Task directions: Find every line of the records that has "they" and return it.

Source data:
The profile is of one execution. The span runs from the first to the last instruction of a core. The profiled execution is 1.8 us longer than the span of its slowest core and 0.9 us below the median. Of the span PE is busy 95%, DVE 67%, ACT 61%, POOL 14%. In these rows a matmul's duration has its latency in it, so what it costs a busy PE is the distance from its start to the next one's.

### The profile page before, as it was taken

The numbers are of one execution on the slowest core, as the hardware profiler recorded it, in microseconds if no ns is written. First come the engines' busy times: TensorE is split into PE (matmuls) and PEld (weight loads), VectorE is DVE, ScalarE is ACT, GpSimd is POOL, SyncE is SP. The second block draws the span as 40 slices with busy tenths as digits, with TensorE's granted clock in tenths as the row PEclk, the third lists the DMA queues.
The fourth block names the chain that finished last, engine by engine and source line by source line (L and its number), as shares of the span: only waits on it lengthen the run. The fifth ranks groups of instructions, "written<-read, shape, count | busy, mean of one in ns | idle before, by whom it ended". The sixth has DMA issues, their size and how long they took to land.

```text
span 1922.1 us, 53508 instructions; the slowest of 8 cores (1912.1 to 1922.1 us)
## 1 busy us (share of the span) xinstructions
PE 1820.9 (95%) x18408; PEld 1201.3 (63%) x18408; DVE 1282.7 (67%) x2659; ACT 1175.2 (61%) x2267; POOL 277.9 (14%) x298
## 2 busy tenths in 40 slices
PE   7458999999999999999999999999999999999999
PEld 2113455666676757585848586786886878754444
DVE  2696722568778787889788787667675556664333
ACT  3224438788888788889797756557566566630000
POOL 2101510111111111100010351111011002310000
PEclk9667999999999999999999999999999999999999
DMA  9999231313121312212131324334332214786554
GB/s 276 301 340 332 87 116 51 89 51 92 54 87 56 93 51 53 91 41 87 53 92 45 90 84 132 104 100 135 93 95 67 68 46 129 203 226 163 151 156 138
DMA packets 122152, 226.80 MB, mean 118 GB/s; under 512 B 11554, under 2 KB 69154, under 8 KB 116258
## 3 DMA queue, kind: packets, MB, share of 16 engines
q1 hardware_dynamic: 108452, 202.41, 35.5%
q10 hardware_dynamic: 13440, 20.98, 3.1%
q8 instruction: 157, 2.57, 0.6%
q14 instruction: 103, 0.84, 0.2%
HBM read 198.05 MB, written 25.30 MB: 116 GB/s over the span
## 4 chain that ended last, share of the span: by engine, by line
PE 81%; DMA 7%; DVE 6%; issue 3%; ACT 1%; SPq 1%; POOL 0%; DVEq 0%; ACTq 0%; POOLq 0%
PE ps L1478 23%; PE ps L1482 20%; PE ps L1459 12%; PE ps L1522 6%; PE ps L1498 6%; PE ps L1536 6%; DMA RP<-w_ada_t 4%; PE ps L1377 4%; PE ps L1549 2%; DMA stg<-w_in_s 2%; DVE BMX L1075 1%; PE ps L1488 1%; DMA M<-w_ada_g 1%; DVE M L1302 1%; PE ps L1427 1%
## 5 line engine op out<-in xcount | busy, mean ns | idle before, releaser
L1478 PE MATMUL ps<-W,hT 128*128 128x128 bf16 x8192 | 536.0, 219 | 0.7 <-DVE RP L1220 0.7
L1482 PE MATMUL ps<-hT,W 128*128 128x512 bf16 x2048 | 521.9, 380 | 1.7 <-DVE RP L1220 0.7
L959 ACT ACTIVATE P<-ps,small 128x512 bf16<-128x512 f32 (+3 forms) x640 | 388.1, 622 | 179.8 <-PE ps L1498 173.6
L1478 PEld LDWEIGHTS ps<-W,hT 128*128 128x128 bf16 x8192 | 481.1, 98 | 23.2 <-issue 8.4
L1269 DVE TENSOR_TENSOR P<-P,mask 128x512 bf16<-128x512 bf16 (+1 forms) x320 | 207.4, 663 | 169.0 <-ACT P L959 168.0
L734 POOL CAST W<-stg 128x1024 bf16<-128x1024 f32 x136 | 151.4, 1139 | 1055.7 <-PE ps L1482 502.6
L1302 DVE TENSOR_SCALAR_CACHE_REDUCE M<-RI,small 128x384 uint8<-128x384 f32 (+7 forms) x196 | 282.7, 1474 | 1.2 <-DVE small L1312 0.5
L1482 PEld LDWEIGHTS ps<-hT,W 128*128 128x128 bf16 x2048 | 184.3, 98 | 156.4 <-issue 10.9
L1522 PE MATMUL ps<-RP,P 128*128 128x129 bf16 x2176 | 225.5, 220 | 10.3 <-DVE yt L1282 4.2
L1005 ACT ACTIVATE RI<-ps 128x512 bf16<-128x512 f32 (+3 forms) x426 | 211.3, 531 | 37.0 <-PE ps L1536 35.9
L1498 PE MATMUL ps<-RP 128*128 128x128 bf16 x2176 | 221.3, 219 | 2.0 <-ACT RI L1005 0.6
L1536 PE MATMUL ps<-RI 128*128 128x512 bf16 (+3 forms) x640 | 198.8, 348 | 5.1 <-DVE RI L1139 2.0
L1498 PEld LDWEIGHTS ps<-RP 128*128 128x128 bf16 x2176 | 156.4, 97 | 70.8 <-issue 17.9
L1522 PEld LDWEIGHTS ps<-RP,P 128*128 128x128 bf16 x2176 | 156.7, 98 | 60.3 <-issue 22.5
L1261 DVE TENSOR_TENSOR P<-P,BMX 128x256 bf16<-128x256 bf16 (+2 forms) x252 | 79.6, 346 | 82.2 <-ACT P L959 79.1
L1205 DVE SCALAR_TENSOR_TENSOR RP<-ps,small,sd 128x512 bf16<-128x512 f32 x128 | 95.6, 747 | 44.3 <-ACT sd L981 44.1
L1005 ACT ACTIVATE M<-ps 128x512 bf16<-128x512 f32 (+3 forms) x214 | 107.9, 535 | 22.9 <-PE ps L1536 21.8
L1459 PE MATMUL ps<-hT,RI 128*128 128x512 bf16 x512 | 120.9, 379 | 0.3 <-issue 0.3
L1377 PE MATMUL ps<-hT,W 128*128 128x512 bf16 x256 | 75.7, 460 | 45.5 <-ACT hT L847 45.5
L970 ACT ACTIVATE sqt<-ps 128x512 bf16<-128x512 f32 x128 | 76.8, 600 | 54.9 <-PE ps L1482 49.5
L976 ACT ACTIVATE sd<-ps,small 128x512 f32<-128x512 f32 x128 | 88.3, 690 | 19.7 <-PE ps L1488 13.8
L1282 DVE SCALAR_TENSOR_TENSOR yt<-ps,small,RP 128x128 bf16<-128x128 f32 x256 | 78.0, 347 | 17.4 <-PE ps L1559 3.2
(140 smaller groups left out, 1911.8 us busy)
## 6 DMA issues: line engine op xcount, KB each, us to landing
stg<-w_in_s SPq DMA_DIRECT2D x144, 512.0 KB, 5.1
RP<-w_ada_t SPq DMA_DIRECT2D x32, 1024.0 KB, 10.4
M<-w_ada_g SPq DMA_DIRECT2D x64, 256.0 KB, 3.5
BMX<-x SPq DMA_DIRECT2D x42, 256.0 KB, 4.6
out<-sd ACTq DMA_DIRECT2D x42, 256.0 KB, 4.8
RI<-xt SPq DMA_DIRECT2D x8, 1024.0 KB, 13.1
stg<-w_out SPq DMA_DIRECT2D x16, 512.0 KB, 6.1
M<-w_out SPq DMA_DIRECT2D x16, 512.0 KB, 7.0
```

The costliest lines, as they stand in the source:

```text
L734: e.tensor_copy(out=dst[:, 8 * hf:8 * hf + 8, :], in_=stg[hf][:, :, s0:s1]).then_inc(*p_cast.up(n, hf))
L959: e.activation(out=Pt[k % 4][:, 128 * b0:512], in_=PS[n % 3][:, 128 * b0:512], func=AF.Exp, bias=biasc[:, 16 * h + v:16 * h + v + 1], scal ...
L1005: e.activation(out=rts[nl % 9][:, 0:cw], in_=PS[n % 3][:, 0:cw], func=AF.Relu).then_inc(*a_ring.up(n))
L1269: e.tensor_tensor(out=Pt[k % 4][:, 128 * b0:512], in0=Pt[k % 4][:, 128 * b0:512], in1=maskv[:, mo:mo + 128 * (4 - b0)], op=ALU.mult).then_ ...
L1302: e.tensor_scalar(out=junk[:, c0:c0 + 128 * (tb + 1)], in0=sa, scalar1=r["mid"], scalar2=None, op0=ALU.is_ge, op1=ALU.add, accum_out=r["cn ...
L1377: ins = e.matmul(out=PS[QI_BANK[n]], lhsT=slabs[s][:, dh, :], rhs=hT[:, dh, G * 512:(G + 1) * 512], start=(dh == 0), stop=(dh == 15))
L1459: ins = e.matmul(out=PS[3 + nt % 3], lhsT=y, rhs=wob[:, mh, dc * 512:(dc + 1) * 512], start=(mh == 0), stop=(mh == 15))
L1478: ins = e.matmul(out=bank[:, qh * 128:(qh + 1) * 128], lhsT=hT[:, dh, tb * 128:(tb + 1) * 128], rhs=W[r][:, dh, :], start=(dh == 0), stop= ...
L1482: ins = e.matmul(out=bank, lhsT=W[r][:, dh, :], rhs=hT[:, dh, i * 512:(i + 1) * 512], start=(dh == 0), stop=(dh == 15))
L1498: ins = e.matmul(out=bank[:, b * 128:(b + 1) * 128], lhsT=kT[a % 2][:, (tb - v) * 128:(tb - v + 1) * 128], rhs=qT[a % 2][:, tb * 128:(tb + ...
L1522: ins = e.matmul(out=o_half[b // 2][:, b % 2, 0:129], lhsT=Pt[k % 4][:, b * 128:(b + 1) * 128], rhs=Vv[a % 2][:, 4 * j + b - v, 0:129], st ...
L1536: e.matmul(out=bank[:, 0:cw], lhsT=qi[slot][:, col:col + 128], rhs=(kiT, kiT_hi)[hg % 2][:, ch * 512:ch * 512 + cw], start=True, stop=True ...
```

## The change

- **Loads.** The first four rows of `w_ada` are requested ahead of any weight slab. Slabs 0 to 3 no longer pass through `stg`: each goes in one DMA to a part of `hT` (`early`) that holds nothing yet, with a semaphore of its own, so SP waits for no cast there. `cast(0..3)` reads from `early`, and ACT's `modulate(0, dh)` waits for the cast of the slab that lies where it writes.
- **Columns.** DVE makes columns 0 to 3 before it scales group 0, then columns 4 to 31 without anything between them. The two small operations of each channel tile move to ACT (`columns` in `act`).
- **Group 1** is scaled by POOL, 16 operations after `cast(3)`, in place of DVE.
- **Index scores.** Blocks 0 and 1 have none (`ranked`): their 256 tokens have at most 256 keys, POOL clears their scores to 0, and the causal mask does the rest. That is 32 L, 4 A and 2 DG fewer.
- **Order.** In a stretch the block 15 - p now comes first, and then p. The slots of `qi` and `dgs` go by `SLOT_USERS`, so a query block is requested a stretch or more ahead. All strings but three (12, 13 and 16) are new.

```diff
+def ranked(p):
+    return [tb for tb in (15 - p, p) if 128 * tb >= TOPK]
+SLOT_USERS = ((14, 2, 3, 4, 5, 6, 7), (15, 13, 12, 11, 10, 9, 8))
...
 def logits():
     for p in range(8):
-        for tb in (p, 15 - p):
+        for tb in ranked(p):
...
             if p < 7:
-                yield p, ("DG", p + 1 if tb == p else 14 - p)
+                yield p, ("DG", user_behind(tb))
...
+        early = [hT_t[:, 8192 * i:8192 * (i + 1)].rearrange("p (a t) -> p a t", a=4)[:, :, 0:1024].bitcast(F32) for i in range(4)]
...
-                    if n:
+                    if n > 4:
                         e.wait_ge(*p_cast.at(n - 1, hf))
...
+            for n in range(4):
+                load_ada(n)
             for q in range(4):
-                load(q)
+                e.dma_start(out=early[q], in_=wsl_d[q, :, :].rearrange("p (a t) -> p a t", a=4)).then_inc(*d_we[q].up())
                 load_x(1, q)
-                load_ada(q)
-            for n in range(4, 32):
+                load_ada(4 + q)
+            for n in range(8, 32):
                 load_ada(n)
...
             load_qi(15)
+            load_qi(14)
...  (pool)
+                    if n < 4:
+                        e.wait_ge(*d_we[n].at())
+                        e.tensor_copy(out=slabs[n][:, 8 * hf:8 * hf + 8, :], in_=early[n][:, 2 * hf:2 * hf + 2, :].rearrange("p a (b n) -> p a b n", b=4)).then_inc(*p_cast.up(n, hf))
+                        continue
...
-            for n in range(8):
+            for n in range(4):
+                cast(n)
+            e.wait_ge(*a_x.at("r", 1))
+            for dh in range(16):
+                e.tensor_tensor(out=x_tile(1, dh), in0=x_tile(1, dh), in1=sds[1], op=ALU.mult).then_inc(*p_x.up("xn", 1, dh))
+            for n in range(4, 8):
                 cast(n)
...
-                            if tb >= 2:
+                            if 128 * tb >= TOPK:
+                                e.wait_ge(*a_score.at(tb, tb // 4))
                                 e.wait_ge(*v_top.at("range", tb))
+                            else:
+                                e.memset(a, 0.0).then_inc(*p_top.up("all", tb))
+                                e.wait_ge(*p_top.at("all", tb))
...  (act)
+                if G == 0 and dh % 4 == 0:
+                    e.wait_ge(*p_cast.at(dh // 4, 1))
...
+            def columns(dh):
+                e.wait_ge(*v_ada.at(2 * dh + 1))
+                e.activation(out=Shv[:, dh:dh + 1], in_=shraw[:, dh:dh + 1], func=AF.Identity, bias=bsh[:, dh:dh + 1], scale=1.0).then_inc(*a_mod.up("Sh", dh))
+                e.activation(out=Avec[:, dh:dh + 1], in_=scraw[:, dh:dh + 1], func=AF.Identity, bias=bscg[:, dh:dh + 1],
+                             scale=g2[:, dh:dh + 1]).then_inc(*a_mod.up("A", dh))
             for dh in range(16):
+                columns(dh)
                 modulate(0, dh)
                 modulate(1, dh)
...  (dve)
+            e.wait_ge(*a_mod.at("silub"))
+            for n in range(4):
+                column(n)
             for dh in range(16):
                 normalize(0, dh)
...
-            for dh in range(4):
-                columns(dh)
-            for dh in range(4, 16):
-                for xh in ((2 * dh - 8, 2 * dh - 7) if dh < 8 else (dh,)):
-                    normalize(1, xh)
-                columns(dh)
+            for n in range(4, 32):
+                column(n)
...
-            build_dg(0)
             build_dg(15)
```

Reply to the task:
The fourth block names the chain that finished last, engine by engine and source line by source line (L and its number), as shares of the span: only waits on it lengthen the run. The fifth ranks groups of instructions, "written<-read, shape, count | busy, mean of one in ns | idle before, by whom it ended". The sixth has DMA issues, their size and how long they took to land.
The costliest lines, as they stand in the source:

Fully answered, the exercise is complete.